▸ **Exercise input**

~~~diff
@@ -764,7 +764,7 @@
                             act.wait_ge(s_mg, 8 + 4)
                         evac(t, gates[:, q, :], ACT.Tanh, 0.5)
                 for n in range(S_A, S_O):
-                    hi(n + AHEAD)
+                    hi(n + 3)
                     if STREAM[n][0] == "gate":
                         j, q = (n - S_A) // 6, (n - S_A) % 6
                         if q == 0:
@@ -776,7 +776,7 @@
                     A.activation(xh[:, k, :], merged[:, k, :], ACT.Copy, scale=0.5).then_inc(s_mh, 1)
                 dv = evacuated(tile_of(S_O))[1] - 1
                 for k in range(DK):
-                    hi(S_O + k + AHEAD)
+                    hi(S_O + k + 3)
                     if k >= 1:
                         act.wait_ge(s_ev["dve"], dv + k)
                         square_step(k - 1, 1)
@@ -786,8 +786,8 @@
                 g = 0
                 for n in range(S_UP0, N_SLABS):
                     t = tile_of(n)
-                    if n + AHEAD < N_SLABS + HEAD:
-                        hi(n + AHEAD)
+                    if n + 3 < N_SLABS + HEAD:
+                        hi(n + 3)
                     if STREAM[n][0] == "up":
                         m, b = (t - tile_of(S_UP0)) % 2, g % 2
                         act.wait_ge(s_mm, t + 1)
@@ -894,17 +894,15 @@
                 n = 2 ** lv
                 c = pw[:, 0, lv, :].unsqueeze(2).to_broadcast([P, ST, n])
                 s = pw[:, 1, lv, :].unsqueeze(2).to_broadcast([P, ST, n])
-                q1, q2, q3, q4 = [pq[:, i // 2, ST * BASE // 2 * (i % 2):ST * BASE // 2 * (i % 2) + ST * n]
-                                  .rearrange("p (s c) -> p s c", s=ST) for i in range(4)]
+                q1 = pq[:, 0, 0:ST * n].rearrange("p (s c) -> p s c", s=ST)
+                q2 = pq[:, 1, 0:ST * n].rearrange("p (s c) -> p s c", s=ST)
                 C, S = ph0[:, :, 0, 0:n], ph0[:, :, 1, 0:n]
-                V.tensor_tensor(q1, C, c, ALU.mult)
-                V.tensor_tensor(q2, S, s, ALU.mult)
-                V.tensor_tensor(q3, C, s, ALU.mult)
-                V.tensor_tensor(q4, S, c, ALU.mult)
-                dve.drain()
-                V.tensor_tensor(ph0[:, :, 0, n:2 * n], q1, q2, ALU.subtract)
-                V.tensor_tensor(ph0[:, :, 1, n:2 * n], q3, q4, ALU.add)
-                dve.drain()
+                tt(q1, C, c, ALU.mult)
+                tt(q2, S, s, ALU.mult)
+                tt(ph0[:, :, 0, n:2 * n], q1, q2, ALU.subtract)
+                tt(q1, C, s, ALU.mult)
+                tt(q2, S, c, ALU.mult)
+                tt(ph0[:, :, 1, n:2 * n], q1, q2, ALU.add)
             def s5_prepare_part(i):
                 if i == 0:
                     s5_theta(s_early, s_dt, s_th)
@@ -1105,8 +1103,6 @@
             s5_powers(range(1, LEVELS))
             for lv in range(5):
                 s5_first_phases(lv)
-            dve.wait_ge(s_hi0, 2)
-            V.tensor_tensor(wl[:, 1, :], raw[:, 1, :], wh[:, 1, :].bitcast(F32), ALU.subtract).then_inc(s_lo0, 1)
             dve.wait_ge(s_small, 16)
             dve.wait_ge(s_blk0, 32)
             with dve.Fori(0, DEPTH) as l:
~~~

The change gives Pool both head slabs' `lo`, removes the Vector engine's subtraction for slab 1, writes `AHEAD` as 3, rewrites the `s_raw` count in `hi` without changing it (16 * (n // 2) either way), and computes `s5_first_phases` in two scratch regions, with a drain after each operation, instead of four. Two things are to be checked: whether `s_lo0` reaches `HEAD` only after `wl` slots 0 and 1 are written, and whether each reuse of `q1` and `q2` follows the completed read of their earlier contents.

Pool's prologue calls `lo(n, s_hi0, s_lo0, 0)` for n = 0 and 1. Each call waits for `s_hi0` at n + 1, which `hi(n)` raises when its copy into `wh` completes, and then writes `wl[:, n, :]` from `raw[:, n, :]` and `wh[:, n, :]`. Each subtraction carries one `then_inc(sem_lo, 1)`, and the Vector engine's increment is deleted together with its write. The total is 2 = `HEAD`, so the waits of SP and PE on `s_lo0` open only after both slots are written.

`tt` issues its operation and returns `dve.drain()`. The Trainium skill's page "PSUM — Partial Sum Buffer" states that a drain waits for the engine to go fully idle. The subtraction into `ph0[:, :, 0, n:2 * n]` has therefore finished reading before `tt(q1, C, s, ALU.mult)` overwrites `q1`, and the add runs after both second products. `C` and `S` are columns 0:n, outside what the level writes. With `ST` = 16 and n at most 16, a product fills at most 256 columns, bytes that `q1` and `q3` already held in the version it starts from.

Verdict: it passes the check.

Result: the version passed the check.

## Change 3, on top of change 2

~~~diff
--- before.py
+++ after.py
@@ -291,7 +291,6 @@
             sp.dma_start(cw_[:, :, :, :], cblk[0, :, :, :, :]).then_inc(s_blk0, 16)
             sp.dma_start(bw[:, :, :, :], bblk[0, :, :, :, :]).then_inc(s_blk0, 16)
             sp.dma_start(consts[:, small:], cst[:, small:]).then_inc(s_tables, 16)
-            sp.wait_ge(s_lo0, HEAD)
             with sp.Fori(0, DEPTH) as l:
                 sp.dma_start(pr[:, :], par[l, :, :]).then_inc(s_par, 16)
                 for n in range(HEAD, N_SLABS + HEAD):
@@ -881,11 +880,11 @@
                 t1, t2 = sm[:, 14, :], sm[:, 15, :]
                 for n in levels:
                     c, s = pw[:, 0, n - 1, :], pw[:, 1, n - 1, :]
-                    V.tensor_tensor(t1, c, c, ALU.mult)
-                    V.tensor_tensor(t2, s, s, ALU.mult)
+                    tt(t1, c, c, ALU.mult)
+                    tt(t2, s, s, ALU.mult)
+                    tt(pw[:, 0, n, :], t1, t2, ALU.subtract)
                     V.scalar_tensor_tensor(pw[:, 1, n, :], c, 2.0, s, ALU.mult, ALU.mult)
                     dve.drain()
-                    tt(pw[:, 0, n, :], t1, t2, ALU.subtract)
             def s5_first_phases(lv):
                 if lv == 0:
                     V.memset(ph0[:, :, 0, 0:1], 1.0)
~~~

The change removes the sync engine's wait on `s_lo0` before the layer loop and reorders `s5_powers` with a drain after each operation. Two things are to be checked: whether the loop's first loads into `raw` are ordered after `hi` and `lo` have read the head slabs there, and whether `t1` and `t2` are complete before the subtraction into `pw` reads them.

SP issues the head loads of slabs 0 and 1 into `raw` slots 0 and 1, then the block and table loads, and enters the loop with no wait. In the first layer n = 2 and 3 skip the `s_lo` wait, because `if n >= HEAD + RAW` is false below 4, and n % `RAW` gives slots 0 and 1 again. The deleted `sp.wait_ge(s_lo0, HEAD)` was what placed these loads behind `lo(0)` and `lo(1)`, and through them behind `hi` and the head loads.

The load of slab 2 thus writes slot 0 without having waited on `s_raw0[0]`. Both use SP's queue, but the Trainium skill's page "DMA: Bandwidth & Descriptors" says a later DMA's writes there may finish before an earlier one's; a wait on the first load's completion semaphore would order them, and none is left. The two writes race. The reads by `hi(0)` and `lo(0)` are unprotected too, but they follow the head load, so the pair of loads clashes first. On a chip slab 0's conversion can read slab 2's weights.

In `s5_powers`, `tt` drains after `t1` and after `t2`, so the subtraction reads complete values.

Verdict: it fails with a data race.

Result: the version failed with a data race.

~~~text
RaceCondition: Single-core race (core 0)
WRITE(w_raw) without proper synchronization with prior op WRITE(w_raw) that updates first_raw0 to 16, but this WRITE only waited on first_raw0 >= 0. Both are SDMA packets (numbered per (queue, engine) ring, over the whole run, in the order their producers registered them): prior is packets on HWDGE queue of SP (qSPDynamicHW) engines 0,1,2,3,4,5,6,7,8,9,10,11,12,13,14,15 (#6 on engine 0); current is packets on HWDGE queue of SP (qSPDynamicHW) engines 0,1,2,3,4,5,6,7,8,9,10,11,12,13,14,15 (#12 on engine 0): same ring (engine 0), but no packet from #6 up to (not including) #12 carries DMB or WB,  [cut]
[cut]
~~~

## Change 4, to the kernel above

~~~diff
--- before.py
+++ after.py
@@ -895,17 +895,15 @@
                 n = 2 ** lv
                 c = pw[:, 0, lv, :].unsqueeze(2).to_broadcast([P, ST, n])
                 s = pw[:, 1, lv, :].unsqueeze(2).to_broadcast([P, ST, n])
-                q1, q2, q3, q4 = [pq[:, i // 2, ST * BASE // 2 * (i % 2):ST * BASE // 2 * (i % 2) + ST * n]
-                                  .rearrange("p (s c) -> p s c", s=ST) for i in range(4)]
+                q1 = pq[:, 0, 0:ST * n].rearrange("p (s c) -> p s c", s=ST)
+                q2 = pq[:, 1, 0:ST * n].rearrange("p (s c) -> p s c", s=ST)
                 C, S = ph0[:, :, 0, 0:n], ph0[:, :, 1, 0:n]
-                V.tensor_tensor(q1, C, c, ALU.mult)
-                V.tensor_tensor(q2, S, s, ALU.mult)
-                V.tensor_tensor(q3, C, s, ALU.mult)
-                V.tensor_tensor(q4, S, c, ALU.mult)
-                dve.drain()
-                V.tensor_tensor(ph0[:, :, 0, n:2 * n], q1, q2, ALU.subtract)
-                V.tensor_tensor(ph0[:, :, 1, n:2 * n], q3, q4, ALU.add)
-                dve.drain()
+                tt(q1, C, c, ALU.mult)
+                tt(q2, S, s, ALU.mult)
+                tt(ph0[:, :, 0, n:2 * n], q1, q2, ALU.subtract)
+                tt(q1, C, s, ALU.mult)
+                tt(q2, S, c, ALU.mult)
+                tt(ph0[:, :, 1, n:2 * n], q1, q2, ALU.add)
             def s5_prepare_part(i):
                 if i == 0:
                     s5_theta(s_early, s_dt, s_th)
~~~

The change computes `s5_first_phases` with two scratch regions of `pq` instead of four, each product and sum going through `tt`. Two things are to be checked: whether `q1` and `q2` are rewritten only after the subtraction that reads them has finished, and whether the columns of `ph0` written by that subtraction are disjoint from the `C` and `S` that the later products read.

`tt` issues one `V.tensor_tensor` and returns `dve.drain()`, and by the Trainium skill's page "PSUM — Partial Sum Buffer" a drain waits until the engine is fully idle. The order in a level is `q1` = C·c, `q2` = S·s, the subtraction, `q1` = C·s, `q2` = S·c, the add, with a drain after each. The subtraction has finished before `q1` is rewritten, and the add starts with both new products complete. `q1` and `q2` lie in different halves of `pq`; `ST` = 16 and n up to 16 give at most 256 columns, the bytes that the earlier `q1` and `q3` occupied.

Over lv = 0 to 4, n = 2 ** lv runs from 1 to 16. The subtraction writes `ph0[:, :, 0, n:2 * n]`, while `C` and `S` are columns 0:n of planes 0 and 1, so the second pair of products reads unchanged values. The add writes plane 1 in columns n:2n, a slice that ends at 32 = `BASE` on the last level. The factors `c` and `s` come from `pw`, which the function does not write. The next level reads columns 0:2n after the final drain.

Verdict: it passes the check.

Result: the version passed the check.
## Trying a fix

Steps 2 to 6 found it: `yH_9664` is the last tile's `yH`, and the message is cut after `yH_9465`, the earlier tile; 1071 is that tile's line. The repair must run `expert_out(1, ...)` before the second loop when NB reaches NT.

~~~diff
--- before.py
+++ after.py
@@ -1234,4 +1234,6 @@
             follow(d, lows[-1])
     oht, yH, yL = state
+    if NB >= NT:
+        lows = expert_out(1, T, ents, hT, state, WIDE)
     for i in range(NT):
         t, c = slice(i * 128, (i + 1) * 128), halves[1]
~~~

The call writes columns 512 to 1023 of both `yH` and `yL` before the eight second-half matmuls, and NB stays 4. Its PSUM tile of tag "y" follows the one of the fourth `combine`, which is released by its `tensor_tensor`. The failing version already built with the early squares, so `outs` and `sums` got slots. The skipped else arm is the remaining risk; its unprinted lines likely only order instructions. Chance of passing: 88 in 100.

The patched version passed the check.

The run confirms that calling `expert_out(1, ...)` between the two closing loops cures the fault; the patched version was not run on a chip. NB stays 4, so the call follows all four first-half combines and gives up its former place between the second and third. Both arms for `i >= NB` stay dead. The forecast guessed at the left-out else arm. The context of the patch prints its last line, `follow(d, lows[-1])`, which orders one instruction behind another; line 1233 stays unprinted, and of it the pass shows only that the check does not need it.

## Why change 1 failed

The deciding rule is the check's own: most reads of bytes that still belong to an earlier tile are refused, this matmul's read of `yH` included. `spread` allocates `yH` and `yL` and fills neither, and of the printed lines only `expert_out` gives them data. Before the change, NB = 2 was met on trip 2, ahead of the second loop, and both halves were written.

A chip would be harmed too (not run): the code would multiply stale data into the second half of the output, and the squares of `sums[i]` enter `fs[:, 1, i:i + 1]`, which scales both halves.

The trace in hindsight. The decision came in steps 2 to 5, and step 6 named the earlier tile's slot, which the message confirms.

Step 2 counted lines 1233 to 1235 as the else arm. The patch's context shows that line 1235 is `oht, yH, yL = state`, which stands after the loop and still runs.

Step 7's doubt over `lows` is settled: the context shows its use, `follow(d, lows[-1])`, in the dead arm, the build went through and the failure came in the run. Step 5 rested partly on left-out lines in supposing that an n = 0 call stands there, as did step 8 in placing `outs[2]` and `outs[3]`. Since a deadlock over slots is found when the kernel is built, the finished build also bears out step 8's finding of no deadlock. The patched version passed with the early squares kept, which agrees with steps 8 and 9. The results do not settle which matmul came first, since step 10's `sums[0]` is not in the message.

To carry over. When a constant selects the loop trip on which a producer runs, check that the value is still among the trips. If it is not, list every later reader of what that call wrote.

▸ **Exercise aim**
Retype only the stretch of lines above starting at the one with "The change gives" and stopping at the one with "Pool's prologue calls", exactly as written, with both kept.

▸ **Task solution**
The change gives Pool both head slabs' `lo`, removes the Vector engine's subtraction for slab 1, writes `AHEAD` as 3, rewrites the `s_raw` count in `hi` without changing it (16 * (n // 2) either way), and computes `s5_first_phases` in two scratch regions, with a drain after each operation, instead of four. Two things are to be checked: whether `s_lo0` reaches `HEAD` only after `wl` slots 0 and 1 are written, and whether each reuse of `q1` and `q2` follows the completed read of their earlier contents.

Pool's prologue calls `lo(n, s_hi0, s_lo0, 0)` for n = 0 and 1. Each call waits for `s_hi0` at n + 1, which `hi(n)` raises when its copy into `wh` completes, and then writes `wl[:, n, :]` from `raw[:, n, :]` and `wh[:, n, :]`. Each subtraction carries one `then_inc(sem_lo, 1)`, and the Vector engine's increment is deleted together with its write. The total is 2 = `HEAD`, so the waits of SP and PE on `s_lo0` open only after both slots are written.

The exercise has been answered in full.